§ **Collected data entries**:

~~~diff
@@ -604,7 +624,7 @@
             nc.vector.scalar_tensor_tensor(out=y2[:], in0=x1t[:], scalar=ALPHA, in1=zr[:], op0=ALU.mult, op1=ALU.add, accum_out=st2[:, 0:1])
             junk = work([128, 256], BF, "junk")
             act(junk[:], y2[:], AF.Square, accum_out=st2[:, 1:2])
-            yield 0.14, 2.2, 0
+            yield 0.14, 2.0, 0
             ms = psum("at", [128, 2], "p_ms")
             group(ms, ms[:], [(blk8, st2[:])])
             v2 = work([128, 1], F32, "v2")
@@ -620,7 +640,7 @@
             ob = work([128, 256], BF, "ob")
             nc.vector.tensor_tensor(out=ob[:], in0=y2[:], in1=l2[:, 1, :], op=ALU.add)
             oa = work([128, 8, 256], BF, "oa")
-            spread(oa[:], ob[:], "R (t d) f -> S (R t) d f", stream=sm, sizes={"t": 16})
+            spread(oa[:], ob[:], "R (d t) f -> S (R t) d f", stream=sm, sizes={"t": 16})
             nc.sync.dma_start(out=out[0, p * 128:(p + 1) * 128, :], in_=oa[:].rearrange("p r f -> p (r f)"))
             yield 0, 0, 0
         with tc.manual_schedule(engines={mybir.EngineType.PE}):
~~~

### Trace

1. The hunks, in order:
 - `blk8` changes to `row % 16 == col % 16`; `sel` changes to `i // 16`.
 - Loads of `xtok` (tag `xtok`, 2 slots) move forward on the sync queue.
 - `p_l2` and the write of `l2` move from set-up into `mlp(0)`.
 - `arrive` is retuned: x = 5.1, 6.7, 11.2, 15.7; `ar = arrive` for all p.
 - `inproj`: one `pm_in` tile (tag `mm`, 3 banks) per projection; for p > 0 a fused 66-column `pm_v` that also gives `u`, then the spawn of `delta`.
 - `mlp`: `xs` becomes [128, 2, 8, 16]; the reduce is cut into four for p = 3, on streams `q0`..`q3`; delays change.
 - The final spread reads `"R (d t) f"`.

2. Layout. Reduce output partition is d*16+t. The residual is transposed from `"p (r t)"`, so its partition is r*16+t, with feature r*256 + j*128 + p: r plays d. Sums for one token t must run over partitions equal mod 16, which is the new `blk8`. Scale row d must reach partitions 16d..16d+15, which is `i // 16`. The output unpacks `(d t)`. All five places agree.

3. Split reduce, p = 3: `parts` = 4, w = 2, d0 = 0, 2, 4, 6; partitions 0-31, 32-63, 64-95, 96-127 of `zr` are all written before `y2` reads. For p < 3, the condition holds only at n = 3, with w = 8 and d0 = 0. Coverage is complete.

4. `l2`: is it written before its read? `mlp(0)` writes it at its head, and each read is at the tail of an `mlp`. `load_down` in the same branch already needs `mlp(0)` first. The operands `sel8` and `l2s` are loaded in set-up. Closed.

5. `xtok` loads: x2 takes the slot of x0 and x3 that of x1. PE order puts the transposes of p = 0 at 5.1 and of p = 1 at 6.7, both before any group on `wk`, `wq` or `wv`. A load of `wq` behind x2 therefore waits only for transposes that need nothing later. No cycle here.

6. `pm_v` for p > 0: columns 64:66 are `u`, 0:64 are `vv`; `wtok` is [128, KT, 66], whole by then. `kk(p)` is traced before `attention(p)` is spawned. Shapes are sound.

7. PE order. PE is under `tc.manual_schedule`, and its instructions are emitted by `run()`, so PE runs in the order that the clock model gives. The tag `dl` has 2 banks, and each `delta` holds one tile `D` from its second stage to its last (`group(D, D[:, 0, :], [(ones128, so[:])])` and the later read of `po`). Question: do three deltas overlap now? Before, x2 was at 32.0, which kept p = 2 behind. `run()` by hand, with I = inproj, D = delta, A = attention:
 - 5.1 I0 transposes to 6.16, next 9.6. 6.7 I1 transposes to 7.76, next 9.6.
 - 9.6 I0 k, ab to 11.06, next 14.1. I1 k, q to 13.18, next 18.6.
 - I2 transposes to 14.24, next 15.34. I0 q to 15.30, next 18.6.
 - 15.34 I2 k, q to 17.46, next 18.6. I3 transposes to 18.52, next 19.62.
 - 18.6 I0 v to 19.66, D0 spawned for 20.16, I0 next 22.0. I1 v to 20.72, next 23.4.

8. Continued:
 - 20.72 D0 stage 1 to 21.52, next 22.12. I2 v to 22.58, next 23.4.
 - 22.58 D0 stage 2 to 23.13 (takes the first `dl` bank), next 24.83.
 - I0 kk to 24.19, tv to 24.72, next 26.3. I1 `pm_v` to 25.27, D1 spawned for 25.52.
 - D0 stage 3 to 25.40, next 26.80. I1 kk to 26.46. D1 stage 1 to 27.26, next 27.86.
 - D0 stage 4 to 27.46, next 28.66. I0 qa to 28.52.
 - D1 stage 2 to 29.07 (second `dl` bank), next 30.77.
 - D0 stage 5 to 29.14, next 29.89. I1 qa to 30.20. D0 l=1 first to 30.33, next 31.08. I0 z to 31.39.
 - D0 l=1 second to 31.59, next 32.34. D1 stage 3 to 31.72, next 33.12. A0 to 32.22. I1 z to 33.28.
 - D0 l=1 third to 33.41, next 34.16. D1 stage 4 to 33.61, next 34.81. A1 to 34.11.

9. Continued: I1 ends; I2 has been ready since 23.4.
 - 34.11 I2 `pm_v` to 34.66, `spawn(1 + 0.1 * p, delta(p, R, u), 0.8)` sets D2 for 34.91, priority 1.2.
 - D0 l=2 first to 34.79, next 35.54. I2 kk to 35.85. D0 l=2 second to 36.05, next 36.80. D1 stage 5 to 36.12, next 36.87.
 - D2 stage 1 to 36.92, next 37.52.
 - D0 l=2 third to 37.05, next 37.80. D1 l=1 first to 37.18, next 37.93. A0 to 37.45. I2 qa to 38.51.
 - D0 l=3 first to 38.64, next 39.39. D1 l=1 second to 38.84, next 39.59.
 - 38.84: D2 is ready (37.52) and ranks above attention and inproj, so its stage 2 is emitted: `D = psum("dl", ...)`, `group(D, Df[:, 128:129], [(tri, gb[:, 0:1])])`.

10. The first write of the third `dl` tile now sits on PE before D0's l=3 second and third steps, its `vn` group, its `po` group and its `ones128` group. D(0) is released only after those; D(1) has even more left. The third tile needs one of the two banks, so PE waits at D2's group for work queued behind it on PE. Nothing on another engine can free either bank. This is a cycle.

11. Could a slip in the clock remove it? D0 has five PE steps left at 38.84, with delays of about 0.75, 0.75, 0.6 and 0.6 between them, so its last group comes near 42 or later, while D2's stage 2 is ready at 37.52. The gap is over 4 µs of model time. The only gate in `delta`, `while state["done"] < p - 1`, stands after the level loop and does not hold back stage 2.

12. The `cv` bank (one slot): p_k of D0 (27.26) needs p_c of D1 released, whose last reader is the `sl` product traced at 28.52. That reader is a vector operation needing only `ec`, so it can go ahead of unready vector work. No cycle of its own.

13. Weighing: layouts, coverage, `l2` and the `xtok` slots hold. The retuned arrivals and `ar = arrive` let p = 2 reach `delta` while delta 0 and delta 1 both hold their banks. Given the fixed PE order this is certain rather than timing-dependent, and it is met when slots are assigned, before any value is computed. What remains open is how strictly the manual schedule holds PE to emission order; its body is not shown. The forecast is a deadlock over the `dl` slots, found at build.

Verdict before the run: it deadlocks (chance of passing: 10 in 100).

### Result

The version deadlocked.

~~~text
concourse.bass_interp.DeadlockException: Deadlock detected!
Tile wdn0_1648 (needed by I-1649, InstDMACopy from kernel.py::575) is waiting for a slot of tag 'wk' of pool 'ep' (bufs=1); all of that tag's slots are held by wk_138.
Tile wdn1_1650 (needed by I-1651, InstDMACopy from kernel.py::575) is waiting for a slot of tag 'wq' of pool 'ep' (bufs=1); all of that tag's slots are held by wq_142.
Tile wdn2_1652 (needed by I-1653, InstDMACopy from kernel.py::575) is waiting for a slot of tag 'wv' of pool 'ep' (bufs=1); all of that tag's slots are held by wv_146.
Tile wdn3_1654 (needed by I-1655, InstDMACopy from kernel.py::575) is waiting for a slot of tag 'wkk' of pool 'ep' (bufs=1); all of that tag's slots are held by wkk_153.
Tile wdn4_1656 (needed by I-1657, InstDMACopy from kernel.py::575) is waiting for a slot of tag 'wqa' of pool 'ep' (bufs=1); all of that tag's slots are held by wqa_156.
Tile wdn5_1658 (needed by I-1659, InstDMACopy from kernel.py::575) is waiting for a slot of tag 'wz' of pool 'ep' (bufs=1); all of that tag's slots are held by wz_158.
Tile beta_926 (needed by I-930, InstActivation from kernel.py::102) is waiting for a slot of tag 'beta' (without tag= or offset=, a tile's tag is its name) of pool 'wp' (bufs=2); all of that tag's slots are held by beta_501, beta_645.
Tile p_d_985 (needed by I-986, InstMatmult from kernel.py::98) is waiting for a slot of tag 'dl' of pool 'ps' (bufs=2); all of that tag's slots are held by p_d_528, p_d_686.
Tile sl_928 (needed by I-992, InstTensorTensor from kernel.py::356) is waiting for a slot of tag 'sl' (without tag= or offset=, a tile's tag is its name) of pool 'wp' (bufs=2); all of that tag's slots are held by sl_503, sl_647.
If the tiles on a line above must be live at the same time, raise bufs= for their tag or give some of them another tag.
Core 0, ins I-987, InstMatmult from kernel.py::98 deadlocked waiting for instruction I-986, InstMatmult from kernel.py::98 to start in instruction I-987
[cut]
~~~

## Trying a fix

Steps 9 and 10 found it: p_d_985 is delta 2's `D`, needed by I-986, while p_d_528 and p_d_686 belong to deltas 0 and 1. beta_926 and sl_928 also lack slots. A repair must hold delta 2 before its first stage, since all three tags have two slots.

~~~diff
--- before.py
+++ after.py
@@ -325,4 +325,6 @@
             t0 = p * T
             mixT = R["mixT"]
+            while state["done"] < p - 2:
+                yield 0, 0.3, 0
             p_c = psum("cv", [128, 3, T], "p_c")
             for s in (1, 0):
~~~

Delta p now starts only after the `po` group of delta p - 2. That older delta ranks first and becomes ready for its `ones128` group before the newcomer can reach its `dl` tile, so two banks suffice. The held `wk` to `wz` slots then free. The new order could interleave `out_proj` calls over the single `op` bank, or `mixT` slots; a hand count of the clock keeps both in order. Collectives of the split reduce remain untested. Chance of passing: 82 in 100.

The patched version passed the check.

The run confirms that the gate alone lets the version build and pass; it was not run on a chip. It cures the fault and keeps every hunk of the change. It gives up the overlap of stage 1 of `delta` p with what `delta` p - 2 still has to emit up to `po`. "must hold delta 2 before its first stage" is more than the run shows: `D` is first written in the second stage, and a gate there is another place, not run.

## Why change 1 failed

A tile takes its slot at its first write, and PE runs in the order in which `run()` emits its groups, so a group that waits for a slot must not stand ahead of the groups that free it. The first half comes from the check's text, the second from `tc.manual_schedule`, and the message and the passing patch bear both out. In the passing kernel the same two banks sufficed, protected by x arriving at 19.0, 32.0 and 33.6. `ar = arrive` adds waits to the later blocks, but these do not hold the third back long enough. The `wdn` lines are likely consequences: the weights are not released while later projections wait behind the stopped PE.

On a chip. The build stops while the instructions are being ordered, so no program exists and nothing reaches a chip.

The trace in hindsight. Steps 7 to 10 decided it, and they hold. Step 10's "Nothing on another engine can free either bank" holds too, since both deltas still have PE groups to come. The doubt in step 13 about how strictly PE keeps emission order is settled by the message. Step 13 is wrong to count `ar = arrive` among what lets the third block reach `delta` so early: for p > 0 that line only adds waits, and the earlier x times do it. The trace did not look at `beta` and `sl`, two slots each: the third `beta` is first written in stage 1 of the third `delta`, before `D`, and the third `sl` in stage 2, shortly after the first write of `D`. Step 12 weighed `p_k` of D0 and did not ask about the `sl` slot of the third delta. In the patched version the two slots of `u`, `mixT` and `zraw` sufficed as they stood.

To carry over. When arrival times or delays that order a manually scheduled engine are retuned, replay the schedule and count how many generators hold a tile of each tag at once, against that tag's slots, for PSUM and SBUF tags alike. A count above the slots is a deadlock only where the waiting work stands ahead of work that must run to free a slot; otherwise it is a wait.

§ **What you need to do**:
Using the data above, repeat exactly the lines that begin at the line with "The version deadlocked." and end at the line with "Tile wdn1_1650 (needed", both ends included.

§ **Answer to the exercise**:
The version deadlocked.

~~~text
concourse.bass_interp.DeadlockException: Deadlock detected!
Tile wdn0_1648 (needed by I-1649, InstDMACopy from kernel.py::575) is waiting for a slot of tag 'wk' of pool 'ep' (bufs=1); all of that tag's slots are held by wk_138.
Tile wdn1_1650 (needed by I-1651, InstDMACopy from kernel.py::575) is waiting for a slot of tag 'wq' of pool 'ep' (bufs=1); all of that tag's slots are held by wq_142.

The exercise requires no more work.